# What is required:
Every entry needs to be reproduced exactly.

↓

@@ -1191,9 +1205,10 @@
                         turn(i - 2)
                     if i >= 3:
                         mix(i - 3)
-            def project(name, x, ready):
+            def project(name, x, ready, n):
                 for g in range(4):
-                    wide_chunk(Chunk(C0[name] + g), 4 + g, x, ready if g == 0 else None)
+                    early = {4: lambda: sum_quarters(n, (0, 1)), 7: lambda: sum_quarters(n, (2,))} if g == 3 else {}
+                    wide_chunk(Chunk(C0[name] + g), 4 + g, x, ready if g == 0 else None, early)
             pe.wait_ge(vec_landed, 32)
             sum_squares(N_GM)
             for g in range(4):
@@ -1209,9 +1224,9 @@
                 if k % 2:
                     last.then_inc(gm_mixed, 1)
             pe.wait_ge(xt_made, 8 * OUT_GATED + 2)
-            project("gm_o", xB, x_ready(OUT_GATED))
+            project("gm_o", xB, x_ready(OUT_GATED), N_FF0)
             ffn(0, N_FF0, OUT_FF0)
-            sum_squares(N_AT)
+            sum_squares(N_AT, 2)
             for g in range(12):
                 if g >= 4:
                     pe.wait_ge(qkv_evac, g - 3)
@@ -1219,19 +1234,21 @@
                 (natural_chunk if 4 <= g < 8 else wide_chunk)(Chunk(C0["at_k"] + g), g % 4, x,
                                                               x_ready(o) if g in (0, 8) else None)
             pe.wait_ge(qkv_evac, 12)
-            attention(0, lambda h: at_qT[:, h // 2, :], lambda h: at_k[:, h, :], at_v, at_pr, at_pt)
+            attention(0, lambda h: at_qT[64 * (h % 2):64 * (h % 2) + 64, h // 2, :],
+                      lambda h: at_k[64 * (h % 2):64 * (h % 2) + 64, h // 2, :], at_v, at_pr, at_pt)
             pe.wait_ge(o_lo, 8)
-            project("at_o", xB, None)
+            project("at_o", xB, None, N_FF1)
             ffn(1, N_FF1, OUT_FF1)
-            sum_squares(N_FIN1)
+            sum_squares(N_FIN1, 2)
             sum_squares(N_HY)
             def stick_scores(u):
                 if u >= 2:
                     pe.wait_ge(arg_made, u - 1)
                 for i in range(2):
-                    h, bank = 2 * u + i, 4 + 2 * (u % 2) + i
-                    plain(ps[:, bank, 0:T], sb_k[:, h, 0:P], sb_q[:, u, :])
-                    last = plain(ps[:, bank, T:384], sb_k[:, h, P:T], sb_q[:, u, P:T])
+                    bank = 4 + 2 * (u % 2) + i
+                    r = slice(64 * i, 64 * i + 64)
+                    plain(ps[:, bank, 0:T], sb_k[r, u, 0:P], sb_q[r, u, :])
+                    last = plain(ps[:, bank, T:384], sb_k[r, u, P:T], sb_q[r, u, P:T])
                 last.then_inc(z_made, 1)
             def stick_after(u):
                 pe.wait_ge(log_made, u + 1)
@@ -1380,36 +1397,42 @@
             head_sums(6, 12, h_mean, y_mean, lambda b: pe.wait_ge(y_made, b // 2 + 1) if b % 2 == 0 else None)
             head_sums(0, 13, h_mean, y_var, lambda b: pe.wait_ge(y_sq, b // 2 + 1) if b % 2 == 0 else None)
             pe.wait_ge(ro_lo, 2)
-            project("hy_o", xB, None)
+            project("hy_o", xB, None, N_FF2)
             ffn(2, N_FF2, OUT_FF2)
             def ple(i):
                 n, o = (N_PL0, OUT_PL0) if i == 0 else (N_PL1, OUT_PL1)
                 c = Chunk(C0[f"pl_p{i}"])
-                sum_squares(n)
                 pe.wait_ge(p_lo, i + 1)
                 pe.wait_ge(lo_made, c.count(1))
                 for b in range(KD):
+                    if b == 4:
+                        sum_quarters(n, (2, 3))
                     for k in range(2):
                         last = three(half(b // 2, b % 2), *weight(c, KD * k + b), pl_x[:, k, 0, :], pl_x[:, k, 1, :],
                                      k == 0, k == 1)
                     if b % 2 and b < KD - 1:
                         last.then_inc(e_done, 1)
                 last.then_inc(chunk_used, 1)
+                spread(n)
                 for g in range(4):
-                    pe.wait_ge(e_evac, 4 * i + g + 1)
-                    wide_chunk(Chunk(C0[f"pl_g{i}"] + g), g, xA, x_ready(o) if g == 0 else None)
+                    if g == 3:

↑

# Result of this task:
@@ -1191,9 +1205,10 @@
                         turn(i - 2)
                     if i >= 3:
                         mix(i - 3)
-            def project(name, x, ready):
+            def project(name, x, ready, n):
                 for g in range(4):
-                    wide_chunk(Chunk(C0[name] + g), 4 + g, x, ready if g == 0 else None)
+                    early = {4: lambda: sum_quarters(n, (0, 1)), 7: lambda: sum_quarters(n, (2,))} if g == 3 else {}
+                    wide_chunk(Chunk(C0[name] + g), 4 + g, x, ready if g == 0 else None, early)
             pe.wait_ge(vec_landed, 32)
             sum_squares(N_GM)
             for g in range(4):
@@ -1209,9 +1224,9 @@
                 if k % 2:
                     last.then_inc(gm_mixed, 1)
             pe.wait_ge(xt_made, 8 * OUT_GATED + 2)
-            project("gm_o", xB, x_ready(OUT_GATED))
+            project("gm_o", xB, x_ready(OUT_GATED), N_FF0)
             ffn(0, N_FF0, OUT_FF0)
-            sum_squares(N_AT)
+            sum_squares(N_AT, 2)
             for g in range(12):
                 if g >= 4:
                     pe.wait_ge(qkv_evac, g - 3)
@@ -1219,19 +1234,21 @@
                 (natural_chunk if 4 <= g < 8 else wide_chunk)(Chunk(C0["at_k"] + g), g % 4, x,
                                                               x_ready(o) if g in (0, 8) else None)
             pe.wait_ge(qkv_evac, 12)
-            attention(0, lambda h: at_qT[:, h // 2, :], lambda h: at_k[:, h, :], at_v, at_pr, at_pt)
+            attention(0, lambda h: at_qT[64 * (h % 2):64 * (h % 2) + 64, h // 2, :],
+                      lambda h: at_k[64 * (h % 2):64 * (h % 2) + 64, h // 2, :], at_v, at_pr, at_pt)
             pe.wait_ge(o_lo, 8)
-            project("at_o", xB, None)
+            project("at_o", xB, None, N_FF1)
             ffn(1, N_FF1, OUT_FF1)
-            sum_squares(N_FIN1)
+            sum_squares(N_FIN1, 2)
             sum_squares(N_HY)
             def stick_scores(u):
                 if u >= 2:
                     pe.wait_ge(arg_made, u - 1)
                 for i in range(2):
-                    h, bank = 2 * u + i, 4 + 2 * (u % 2) + i
-                    plain(ps[:, bank, 0:T], sb_k[:, h, 0:P], sb_q[:, u, :])
-                    last = plain(ps[:, bank, T:384], sb_k[:, h, P:T], sb_q[:, u, P:T])
+                    bank = 4 + 2 * (u % 2) + i
+                    r = slice(64 * i, 64 * i + 64)
+                    plain(ps[:, bank, 0:T], sb_k[r, u, 0:P], sb_q[r, u, :])
+                    last = plain(ps[:, bank, T:384], sb_k[r, u, P:T], sb_q[r, u, P:T])
                 last.then_inc(z_made, 1)
             def stick_after(u):
                 pe.wait_ge(log_made, u + 1)
@@ -1380,36 +1397,42 @@
             head_sums(6, 12, h_mean, y_mean, lambda b: pe.wait_ge(y_made, b // 2 + 1) if b % 2 == 0 else None)
             head_sums(0, 13, h_mean, y_var, lambda b: pe.wait_ge(y_sq, b // 2 + 1) if b % 2 == 0 else None)
             pe.wait_ge(ro_lo, 2)
-            project("hy_o", xB, None)
+            project("hy_o", xB, None, N_FF2)
             ffn(2, N_FF2, OUT_FF2)
             def ple(i):
                 n, o = (N_PL0, OUT_PL0) if i == 0 else (N_PL1, OUT_PL1)
                 c = Chunk(C0[f"pl_p{i}"])
-                sum_squares(n)
                 pe.wait_ge(p_lo, i + 1)
                 pe.wait_ge(lo_made, c.count(1))
                 for b in range(KD):
+                    if b == 4:
+                        sum_quarters(n, (2, 3))
                     for k in range(2):
                         last = three(half(b // 2, b % 2), *weight(c, KD * k + b), pl_x[:, k, 0, :], pl_x[:, k, 1, :],
                                      k == 0, k == 1)
                     if b % 2 and b < KD - 1:
                         last.then_inc(e_done, 1)
                 last.then_inc(chunk_used, 1)
+                spread(n)
                 for g in range(4):
-                    pe.wait_ge(e_evac, 4 * i + g + 1)
-                    wide_chunk(Chunk(C0[f"pl_g{i}"] + g), g, xA, x_ready(o) if g == 0 else None)
+                    if g == 3:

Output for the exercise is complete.